SUPPLIED MATERIAL Block Start
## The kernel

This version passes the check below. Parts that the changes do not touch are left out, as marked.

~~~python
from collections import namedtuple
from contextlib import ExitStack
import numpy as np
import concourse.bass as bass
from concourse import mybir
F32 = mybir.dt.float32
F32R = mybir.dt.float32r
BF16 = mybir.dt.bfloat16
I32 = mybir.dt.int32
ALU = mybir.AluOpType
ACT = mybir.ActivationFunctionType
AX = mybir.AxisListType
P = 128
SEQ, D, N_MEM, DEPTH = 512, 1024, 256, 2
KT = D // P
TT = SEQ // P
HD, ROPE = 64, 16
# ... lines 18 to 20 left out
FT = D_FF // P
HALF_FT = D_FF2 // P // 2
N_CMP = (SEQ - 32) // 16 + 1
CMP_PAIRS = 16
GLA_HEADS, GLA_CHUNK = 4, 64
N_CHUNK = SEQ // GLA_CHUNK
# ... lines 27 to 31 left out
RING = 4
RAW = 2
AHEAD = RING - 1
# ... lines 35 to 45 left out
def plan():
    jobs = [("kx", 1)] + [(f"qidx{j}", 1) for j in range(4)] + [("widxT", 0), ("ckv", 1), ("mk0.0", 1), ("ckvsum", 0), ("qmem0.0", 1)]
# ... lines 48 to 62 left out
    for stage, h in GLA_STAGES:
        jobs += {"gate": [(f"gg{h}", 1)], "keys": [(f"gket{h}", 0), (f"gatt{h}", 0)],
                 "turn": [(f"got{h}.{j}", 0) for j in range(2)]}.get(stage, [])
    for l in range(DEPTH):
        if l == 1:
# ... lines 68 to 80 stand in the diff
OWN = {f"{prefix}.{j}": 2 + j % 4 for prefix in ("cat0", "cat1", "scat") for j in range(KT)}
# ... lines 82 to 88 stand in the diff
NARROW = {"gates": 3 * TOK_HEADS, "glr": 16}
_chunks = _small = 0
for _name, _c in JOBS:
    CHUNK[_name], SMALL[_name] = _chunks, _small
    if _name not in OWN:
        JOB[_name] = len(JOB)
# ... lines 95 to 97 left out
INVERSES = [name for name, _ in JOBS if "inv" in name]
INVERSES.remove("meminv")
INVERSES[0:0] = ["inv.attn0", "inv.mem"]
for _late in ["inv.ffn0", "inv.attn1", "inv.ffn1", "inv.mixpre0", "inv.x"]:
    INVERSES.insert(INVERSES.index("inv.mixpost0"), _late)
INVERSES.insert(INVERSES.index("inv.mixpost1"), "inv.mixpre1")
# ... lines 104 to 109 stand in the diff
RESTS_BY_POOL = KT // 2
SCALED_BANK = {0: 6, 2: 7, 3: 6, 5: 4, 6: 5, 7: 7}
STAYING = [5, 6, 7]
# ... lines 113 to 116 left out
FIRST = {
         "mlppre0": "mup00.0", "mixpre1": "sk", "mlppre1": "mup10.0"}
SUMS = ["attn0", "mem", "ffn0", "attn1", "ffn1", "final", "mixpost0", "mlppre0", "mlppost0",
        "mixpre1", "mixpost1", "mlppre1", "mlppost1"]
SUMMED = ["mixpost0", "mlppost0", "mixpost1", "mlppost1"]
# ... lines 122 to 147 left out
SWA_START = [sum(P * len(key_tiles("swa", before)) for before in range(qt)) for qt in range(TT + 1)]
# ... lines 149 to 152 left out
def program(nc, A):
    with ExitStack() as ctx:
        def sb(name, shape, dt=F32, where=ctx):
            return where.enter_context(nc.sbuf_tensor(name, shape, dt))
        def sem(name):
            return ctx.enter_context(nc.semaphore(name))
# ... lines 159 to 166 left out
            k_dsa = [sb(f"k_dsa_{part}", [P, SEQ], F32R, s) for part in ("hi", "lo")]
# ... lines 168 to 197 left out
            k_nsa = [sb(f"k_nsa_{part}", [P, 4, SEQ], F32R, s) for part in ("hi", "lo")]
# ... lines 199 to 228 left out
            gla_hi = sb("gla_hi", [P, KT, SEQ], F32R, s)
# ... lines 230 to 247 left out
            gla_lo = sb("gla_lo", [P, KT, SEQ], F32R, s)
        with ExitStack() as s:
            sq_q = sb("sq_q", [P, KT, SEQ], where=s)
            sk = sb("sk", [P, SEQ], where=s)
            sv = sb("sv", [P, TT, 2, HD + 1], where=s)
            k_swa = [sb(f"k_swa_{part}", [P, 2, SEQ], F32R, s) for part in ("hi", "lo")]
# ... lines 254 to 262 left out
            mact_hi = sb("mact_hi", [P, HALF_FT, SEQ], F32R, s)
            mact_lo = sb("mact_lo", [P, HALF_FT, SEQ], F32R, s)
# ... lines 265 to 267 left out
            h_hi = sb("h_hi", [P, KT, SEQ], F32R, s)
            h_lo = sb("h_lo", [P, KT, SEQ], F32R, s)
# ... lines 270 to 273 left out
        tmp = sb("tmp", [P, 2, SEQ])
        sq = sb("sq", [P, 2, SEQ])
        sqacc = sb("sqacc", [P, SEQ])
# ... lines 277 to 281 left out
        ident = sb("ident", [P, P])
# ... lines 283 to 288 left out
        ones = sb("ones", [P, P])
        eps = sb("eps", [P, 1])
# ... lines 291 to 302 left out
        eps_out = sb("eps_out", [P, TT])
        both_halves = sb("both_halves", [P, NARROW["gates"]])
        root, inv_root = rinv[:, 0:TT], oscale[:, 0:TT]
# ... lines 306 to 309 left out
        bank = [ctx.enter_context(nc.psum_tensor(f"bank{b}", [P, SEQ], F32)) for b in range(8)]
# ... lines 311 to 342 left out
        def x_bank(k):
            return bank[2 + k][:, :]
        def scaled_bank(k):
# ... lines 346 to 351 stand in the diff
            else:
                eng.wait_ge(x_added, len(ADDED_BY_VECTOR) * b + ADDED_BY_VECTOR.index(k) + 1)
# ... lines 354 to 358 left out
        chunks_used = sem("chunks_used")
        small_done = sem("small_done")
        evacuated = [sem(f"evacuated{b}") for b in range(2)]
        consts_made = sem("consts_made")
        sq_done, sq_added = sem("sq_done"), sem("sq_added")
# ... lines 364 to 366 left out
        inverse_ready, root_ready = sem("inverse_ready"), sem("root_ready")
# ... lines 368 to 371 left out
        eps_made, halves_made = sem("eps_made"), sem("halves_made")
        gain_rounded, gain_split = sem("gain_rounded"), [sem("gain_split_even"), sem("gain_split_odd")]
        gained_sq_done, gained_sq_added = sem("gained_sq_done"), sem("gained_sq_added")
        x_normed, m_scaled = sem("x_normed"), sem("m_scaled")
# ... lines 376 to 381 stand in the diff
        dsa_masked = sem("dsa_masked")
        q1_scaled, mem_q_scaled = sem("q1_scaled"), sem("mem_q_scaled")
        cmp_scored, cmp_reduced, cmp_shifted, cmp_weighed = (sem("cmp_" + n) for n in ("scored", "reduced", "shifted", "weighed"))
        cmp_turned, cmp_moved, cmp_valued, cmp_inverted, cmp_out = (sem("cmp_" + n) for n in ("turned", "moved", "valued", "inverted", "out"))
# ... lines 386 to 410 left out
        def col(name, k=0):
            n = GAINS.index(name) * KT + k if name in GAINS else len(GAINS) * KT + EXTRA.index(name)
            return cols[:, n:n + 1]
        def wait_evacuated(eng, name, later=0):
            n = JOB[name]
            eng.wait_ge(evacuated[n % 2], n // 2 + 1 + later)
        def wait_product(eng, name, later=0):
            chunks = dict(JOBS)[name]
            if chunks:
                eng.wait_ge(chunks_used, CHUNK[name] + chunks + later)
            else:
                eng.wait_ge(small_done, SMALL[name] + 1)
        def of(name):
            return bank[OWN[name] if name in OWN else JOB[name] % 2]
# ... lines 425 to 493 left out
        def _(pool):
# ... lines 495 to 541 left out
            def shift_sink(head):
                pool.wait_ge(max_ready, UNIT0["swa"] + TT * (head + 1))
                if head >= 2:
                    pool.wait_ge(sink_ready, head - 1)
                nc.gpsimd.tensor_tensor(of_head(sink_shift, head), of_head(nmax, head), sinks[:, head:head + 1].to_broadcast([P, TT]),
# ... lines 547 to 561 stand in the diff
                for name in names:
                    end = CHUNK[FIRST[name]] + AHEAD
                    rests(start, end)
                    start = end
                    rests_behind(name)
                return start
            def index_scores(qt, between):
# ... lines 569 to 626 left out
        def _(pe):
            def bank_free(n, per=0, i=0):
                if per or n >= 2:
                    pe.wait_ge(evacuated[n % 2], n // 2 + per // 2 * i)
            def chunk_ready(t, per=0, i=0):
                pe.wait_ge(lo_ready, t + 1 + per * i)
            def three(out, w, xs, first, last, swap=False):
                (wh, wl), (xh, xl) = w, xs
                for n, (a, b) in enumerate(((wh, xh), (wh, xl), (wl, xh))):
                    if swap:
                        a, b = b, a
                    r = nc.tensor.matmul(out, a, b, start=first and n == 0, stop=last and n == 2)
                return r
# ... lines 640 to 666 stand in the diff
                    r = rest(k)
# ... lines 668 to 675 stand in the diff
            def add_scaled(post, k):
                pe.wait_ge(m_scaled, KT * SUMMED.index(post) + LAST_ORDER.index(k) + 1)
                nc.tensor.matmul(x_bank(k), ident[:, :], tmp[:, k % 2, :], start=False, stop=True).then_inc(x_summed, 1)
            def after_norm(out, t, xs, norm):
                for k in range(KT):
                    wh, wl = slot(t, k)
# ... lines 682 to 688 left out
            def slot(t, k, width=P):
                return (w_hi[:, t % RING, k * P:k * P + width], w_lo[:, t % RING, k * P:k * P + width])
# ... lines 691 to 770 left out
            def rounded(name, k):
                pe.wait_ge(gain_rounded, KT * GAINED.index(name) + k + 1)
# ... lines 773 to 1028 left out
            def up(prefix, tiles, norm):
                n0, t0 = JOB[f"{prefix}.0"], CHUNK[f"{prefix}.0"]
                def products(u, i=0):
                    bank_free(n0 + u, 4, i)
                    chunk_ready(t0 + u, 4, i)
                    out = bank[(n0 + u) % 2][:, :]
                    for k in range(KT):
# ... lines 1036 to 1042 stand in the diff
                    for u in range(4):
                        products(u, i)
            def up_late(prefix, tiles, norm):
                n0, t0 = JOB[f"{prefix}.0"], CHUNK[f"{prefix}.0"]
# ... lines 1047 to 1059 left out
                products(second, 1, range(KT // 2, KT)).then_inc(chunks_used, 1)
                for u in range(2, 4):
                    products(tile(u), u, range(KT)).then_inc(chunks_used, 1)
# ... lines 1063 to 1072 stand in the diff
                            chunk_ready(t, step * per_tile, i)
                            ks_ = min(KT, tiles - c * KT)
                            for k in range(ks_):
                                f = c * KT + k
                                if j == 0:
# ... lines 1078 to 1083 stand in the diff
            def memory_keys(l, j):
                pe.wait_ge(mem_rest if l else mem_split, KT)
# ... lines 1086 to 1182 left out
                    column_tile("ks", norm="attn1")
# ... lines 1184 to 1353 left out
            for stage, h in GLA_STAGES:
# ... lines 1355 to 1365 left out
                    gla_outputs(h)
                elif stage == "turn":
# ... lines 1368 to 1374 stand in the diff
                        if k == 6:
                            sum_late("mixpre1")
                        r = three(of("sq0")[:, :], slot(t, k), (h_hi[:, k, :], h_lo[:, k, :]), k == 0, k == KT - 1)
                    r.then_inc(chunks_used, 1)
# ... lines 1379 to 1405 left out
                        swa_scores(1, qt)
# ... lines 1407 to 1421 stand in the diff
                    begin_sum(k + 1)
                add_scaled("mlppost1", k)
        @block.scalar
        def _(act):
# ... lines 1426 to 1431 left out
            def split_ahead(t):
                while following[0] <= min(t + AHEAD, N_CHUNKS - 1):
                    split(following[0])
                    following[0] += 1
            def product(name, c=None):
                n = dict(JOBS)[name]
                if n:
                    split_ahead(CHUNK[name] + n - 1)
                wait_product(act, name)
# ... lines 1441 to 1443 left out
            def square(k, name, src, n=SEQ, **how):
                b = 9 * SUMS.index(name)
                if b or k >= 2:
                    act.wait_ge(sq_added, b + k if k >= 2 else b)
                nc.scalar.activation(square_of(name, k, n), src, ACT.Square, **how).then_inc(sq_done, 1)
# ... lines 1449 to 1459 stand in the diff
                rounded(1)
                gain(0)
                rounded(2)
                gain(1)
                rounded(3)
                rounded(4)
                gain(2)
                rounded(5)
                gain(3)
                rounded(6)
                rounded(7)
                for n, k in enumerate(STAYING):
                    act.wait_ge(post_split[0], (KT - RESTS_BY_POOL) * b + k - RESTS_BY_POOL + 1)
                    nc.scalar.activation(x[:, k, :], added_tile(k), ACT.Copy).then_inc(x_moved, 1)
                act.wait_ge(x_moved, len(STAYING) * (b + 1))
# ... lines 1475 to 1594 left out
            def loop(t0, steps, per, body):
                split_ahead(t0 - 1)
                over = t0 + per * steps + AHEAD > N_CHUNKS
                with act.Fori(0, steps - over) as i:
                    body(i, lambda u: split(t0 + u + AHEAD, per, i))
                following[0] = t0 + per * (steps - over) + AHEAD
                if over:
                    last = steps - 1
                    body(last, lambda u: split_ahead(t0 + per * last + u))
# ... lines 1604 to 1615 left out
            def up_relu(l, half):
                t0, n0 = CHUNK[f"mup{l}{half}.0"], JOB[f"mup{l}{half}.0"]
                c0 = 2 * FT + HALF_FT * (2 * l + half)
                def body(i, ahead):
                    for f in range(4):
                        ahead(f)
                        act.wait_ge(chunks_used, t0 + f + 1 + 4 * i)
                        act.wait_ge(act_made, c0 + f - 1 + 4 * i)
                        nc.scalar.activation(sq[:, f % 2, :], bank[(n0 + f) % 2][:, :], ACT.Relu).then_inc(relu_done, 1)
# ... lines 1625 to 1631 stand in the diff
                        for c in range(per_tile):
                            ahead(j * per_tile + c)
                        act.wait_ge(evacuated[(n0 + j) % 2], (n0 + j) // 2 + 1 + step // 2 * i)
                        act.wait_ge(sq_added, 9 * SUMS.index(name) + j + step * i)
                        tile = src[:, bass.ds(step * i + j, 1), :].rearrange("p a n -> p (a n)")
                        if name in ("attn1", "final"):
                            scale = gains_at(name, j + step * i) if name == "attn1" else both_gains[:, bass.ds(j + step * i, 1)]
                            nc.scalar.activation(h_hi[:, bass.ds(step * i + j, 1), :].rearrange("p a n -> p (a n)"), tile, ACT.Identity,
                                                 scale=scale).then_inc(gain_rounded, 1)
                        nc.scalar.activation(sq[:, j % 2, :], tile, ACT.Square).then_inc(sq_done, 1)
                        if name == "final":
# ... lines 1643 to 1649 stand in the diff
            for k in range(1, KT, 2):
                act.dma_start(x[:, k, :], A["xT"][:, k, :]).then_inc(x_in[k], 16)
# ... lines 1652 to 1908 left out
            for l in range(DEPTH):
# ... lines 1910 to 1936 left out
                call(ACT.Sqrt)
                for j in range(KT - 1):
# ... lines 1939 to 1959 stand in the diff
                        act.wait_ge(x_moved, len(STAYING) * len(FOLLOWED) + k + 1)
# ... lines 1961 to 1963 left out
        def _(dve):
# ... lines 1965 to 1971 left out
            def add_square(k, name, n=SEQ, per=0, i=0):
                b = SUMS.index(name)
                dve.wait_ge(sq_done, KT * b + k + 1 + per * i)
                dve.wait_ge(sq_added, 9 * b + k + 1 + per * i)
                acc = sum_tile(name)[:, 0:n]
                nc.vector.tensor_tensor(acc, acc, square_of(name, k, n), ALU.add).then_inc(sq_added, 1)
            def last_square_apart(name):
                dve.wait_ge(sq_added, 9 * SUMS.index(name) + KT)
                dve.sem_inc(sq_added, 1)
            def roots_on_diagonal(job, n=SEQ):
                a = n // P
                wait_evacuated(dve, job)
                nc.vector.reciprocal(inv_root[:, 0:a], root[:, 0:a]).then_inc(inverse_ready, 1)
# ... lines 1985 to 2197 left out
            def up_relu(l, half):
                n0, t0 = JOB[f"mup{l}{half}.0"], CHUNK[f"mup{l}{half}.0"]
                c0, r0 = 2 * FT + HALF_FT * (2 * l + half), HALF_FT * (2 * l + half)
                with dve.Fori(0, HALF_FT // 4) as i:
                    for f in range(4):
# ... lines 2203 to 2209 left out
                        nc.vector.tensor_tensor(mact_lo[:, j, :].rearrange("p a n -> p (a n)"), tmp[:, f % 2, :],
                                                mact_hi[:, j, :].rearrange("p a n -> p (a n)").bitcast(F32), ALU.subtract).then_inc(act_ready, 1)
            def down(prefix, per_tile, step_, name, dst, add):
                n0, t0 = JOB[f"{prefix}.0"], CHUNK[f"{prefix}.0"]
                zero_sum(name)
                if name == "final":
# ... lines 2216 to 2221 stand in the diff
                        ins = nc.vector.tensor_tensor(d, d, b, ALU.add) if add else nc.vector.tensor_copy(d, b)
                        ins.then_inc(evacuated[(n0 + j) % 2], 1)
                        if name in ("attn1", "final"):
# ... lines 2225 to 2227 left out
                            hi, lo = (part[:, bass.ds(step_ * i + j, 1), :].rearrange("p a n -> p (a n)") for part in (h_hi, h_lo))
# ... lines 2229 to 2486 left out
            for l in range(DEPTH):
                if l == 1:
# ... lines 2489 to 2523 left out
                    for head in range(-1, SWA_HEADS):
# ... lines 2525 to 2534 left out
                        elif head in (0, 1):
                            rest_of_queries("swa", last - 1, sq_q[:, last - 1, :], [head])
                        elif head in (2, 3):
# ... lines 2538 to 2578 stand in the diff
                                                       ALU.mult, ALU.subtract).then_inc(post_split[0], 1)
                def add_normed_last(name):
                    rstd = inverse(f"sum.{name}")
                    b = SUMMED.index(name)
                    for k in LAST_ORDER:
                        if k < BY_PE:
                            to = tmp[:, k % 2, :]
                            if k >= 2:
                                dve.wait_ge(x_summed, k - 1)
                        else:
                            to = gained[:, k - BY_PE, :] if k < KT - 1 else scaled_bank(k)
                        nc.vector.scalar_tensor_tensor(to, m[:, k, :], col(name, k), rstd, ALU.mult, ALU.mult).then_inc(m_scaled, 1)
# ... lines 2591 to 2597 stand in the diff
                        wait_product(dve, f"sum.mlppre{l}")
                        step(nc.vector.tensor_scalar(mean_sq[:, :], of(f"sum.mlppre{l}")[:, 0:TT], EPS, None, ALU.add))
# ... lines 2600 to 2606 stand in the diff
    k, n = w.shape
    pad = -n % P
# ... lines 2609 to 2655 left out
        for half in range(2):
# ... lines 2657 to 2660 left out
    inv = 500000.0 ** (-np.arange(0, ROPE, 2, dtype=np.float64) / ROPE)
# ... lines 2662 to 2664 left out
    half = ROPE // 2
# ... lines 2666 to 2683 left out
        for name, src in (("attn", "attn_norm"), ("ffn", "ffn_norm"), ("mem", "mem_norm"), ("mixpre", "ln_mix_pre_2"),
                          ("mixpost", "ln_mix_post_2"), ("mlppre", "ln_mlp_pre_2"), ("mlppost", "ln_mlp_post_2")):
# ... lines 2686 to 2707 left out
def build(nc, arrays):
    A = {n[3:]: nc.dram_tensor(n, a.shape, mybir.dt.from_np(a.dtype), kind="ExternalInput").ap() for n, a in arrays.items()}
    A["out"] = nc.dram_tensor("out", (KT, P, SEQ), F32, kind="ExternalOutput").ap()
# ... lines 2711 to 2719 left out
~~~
SUPPLIED MATERIAL Block End
# DIRECTIONS FOR THIS TASK
Report how many lines in the data include the string "where", giving nothing but that number.

# TASK OUTPUT
5